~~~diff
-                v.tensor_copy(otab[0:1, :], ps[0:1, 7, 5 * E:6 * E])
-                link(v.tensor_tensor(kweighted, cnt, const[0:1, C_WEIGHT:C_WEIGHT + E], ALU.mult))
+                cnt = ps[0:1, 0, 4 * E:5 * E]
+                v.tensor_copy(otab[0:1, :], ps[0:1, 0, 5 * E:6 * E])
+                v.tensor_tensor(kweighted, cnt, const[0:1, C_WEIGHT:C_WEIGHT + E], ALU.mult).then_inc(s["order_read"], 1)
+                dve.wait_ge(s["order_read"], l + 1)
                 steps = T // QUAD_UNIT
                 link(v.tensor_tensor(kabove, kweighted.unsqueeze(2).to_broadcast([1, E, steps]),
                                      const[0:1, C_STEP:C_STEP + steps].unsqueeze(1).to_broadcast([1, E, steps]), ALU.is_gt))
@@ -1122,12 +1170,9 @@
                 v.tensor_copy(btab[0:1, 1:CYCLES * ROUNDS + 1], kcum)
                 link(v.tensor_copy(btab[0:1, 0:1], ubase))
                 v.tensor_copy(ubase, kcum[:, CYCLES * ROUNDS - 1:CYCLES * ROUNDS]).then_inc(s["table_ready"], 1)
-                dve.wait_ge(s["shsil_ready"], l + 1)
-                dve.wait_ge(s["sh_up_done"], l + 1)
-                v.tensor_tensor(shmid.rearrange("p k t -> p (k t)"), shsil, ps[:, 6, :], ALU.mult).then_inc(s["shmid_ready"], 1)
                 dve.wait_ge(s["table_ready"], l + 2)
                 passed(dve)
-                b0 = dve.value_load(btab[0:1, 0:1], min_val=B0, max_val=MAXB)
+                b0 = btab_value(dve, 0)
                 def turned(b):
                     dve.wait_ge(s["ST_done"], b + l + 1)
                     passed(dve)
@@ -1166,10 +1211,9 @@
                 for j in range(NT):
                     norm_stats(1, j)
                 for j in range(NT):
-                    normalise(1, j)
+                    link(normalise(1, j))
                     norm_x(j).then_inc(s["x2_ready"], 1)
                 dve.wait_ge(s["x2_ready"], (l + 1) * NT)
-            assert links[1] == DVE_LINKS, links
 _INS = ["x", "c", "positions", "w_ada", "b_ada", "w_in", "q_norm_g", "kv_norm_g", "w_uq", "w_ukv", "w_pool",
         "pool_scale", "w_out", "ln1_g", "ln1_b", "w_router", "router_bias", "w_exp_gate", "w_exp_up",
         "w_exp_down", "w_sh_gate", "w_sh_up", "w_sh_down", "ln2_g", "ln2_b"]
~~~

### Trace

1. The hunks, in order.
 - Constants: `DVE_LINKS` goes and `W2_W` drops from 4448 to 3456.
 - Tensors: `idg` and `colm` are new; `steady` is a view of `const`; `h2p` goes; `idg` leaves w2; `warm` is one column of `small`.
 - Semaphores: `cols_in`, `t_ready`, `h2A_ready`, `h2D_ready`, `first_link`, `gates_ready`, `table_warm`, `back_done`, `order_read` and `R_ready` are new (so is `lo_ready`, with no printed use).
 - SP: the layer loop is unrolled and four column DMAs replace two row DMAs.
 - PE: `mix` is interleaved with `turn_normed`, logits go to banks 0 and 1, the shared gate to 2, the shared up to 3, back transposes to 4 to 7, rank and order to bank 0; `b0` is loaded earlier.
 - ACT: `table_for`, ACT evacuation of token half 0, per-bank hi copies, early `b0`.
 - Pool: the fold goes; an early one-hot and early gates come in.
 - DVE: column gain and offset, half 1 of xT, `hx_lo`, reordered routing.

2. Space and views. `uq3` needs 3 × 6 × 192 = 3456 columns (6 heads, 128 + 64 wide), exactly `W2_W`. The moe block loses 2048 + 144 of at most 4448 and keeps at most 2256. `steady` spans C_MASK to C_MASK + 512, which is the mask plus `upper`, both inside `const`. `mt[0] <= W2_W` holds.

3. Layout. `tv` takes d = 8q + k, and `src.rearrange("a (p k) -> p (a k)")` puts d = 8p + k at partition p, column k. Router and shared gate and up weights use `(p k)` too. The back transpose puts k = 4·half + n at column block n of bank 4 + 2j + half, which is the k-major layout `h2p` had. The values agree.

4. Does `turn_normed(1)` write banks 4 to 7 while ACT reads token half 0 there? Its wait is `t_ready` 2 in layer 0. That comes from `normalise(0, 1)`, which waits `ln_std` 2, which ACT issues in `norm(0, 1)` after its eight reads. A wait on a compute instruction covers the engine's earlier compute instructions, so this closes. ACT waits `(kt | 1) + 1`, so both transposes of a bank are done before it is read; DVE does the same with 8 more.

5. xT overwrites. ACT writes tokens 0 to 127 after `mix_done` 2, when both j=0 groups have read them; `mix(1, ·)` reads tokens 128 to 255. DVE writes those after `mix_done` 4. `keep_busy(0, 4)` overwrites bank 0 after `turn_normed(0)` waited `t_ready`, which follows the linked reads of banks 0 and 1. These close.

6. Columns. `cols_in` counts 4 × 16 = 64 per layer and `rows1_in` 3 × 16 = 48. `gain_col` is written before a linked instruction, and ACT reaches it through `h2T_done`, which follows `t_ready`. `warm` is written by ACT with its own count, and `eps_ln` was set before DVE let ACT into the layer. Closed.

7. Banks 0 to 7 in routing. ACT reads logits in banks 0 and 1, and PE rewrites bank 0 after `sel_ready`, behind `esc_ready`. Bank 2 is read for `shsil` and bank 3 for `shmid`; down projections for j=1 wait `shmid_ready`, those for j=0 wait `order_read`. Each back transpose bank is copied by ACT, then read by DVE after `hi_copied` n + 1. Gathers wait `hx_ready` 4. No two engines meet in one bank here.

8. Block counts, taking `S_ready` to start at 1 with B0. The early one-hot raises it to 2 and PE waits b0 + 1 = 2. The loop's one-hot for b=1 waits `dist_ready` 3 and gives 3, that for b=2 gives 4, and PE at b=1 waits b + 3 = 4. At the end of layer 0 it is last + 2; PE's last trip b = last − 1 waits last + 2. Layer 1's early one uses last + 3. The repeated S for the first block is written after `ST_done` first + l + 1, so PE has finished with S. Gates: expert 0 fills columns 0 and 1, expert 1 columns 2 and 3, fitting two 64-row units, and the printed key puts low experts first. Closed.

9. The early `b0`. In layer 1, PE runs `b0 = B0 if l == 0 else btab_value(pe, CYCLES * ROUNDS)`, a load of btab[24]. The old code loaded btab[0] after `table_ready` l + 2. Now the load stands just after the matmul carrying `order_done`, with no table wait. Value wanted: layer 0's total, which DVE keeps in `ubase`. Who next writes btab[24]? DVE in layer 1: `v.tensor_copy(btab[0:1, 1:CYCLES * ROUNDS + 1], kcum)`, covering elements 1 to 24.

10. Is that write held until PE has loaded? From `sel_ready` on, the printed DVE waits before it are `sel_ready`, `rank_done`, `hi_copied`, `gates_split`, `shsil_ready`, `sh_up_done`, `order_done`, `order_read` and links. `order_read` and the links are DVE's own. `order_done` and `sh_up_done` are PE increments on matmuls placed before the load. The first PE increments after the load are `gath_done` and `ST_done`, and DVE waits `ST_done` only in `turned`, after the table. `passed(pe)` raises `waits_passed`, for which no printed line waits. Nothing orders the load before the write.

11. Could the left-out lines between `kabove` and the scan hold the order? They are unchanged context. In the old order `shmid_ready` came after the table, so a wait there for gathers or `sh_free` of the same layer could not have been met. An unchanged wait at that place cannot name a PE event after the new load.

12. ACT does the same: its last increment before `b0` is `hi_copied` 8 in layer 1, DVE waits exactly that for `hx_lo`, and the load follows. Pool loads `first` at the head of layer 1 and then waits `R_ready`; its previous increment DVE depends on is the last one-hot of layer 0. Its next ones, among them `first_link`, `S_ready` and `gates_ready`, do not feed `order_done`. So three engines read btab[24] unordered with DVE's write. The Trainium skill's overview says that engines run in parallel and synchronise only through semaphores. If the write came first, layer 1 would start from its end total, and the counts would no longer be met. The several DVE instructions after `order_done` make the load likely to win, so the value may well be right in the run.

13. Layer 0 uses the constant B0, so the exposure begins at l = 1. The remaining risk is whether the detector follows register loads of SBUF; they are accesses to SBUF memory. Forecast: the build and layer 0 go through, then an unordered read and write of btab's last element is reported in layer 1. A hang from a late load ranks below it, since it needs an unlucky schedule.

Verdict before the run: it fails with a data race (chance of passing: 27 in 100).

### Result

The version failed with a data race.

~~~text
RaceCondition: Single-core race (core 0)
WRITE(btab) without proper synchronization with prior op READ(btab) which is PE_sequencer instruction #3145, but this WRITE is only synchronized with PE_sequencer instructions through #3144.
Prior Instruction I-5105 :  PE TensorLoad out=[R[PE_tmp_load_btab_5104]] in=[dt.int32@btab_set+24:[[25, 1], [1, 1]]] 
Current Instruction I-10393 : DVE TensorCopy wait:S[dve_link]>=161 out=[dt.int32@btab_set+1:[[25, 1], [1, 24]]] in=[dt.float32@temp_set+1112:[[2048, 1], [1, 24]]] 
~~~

--

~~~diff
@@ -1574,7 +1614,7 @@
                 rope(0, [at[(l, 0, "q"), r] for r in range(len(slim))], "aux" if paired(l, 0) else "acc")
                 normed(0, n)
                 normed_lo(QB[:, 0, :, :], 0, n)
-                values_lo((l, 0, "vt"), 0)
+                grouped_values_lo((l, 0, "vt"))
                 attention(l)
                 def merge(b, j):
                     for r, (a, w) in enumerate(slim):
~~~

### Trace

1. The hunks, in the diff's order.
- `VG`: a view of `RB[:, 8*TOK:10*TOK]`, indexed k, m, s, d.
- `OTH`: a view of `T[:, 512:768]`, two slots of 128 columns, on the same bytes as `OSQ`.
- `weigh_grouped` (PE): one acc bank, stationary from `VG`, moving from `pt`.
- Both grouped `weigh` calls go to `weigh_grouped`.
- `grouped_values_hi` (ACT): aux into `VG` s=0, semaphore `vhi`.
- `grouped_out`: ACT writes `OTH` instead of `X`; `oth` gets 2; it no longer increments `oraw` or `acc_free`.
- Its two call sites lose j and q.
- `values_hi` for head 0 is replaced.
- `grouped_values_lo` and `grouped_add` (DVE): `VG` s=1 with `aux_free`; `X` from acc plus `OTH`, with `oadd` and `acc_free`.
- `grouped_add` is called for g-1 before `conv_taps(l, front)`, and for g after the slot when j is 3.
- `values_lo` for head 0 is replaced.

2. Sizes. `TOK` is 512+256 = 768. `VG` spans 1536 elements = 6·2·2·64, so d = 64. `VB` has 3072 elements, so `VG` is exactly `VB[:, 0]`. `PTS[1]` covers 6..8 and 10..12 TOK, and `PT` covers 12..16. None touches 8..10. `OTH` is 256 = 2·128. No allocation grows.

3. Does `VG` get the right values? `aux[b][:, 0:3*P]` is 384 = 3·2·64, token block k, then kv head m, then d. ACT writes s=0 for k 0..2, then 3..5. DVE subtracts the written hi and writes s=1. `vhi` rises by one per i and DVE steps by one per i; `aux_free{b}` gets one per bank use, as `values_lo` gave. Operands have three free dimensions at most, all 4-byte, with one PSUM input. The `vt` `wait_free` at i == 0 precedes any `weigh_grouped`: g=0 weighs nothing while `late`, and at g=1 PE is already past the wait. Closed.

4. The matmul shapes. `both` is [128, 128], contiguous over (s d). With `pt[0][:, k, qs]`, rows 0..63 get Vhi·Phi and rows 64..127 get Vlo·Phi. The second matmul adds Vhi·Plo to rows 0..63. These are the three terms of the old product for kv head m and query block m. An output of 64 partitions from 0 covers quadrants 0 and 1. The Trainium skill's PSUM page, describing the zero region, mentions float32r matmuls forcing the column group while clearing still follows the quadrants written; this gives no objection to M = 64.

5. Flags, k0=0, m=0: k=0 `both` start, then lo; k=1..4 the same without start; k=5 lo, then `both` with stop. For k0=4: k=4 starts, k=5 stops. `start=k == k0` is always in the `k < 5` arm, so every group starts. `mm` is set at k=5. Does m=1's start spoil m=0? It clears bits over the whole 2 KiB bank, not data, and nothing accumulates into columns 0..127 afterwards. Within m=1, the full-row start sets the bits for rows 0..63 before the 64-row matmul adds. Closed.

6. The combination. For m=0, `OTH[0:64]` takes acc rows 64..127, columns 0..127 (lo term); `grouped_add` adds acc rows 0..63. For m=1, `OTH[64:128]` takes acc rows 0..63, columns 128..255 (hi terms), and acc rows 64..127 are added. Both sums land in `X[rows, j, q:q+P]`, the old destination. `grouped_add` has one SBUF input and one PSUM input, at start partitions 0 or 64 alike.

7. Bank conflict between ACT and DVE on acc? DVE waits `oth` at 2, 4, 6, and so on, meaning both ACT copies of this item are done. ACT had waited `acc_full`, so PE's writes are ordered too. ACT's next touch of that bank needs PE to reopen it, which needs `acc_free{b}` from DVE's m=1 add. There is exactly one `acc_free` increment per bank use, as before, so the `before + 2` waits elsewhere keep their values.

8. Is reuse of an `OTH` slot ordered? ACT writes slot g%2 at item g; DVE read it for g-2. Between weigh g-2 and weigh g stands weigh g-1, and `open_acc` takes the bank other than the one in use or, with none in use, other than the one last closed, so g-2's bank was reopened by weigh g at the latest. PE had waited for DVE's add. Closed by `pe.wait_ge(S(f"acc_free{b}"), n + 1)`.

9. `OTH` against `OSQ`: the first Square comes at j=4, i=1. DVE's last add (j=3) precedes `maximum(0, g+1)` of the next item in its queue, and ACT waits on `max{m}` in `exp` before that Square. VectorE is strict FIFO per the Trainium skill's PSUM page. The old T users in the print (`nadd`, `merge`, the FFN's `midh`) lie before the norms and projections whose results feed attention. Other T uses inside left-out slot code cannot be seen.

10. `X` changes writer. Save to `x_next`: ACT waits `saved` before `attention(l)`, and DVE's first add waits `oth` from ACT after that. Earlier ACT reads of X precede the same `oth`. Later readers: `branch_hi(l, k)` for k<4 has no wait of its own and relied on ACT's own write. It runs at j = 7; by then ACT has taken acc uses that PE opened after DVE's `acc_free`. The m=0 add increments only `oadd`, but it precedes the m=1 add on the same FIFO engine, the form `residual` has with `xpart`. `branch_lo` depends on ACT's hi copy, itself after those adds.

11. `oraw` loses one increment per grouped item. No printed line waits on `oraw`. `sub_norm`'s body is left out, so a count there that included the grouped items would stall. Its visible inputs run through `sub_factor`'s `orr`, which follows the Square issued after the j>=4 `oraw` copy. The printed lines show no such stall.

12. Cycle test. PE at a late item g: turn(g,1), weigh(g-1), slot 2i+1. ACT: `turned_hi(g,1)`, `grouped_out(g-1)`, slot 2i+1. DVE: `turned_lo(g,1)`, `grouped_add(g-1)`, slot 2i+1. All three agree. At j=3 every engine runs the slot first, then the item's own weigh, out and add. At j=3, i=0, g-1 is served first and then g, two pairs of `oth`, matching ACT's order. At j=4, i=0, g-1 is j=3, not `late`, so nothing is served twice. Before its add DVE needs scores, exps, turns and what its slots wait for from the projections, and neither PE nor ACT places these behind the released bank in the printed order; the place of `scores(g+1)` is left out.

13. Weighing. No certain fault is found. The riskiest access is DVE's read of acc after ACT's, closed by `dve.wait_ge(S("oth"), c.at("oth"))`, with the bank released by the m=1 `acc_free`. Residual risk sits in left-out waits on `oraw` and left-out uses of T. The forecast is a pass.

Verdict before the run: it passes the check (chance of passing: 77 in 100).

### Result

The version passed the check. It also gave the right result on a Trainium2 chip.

> Your goal
Every line above that includes the word "chance" must appear in the answer.

> Result below
Verdict before the run: it fails with a data race (chance of passing: 27 in 100).
Verdict before the run: it passes the check (chance of passing: 77 in 100).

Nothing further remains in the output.